-------- MATERIAL SUPPLIED
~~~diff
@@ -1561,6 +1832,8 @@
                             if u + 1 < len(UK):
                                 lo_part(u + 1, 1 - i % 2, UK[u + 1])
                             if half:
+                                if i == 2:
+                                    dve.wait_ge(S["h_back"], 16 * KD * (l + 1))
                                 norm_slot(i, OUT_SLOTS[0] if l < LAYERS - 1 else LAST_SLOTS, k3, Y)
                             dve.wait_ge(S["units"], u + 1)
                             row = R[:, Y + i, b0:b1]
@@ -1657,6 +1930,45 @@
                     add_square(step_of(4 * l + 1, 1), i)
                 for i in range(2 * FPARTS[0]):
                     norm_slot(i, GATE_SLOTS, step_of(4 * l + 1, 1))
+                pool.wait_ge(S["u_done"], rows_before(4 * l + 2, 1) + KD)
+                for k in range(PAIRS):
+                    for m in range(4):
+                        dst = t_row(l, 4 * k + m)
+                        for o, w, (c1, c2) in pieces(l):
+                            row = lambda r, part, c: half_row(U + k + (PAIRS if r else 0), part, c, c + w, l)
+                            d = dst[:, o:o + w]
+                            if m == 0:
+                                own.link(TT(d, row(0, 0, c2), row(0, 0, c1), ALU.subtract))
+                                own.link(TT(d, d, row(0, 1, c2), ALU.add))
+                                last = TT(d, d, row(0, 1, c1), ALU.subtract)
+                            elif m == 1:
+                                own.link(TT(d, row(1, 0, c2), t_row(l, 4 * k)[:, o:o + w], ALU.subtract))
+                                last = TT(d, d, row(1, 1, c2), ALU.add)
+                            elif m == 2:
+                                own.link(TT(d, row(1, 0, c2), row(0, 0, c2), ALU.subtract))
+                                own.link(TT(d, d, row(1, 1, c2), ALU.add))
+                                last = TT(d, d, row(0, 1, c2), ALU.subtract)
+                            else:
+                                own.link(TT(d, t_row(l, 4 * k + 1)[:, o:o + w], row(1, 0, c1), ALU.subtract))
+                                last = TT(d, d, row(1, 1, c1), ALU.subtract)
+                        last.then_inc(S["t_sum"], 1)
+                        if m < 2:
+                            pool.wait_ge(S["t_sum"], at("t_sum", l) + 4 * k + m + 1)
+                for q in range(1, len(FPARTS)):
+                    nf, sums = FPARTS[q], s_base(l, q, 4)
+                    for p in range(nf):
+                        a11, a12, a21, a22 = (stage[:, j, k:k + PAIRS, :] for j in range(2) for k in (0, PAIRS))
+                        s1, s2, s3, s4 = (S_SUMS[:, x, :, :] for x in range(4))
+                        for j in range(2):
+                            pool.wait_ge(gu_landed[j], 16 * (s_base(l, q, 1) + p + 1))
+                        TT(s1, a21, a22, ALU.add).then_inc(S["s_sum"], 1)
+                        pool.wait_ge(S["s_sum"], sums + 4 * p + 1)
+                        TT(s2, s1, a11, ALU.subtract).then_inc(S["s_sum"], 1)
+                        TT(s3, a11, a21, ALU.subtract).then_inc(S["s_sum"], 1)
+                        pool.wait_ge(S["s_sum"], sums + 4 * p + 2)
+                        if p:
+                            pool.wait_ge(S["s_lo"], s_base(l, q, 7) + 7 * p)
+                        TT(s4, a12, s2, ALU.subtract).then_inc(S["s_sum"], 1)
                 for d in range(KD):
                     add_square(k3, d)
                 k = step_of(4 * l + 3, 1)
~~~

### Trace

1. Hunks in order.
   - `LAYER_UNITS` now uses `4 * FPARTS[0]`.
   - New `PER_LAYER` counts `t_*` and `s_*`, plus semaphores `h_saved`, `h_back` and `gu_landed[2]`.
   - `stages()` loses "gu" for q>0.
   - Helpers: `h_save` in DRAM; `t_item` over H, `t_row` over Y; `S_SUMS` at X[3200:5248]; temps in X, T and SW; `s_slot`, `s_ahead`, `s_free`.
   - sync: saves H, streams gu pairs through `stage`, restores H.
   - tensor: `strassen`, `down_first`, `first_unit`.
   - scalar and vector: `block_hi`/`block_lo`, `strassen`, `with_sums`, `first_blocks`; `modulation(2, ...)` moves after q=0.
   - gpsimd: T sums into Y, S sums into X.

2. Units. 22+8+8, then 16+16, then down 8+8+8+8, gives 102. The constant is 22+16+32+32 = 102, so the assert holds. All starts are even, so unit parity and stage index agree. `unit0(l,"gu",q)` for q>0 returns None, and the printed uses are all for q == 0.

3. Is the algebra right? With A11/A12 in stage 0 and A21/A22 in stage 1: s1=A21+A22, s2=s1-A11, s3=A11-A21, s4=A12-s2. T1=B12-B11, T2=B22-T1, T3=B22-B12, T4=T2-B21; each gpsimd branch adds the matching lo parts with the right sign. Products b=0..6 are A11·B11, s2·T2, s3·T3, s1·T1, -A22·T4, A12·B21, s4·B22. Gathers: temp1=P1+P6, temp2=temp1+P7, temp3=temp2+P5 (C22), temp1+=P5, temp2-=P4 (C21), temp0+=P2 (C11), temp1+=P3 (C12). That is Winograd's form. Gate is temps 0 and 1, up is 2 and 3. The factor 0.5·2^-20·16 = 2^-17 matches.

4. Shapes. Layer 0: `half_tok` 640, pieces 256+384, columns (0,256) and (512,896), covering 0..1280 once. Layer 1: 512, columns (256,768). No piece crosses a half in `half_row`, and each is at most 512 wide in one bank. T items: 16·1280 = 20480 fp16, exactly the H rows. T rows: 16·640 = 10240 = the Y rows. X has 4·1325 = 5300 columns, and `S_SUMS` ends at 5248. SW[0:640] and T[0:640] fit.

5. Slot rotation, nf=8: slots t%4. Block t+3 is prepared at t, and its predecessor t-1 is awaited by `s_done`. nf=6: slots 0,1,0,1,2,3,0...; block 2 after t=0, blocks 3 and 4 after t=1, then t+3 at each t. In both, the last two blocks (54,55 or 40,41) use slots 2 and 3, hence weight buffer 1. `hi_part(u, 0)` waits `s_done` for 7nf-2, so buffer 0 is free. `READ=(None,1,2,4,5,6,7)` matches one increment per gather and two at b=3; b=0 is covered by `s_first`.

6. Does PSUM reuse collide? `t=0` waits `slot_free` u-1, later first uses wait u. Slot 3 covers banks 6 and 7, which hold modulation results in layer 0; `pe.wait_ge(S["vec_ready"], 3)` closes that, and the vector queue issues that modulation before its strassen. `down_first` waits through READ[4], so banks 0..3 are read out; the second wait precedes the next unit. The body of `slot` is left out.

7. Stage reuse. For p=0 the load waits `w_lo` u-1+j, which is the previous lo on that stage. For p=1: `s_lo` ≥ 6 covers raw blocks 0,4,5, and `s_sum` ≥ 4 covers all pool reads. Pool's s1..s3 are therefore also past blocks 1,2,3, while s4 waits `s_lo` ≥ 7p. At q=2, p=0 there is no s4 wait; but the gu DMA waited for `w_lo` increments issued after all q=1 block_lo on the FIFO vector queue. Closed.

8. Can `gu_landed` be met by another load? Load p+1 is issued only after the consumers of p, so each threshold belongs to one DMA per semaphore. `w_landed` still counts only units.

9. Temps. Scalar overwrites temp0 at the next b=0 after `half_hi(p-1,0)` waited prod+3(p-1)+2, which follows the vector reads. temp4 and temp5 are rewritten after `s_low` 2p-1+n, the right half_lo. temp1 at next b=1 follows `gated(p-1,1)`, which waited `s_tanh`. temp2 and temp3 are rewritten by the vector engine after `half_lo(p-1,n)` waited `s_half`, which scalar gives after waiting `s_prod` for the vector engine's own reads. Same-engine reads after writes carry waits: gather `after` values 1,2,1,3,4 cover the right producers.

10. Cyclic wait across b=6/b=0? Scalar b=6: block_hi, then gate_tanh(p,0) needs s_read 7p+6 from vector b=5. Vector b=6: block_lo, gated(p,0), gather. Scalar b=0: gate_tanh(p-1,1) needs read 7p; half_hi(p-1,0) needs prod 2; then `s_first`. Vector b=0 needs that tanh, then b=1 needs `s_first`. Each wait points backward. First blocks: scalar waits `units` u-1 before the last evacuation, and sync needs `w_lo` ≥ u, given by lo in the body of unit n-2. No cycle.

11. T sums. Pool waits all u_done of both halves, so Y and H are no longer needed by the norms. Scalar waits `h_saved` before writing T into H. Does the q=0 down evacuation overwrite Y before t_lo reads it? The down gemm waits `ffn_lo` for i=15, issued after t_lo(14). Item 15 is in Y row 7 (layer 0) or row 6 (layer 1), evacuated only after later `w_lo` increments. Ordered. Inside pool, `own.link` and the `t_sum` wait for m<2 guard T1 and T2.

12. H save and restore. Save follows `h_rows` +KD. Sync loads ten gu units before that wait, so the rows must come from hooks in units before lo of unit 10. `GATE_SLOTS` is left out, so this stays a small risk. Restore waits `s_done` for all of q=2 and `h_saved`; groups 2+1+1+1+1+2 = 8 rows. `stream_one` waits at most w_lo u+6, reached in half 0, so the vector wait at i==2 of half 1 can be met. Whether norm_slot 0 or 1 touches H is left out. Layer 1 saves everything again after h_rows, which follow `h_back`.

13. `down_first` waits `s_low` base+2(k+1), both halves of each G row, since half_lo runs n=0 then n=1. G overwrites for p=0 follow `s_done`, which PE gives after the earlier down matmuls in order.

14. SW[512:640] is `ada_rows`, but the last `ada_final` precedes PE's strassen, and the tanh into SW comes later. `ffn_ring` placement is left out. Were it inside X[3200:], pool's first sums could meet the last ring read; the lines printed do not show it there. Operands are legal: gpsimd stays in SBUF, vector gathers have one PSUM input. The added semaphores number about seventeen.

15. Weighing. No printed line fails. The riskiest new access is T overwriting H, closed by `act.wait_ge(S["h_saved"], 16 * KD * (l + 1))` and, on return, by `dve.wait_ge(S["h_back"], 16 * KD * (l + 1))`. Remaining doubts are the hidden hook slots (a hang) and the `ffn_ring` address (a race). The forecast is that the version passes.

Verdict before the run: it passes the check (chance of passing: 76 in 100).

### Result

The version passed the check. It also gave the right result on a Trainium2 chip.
----------------
▶ **TASK STATEMENT**
Among the lines of the data, identify those with the word "None". Copy each of them.

▶ **TASK RESPONSE**
2. Units. 22+8+8, then 16+16, then down 8+8+8+8, gives 102. The constant is 22+16+32+32 = 102, so the assert holds. All starts are even, so unit parity and stage index agree. `unit0(l,"gu",q)` for q>0 returns None, and the printed uses are all for q == 0.
5. Slot rotation, nf=8: slots t%4. Block t+3 is prepared at t, and its predecessor t-1 is awaited by `s_done`. nf=6: slots 0,1,0,1,2,3,0...; block 2 after t=0, blocks 3 and 4 after t=1, then t+3 at each t. In both, the last two blocks (54,55 or 40,41) use slots 2 and 3, hence weight buffer 1. `hi_part(u, 0)` waits `s_done` for 7nf-2, so buffer 0 is free. `READ=(None,1,2,4,5,6,7)` matches one increment per gather and two at b=3; b=0 is covered by `s_first`.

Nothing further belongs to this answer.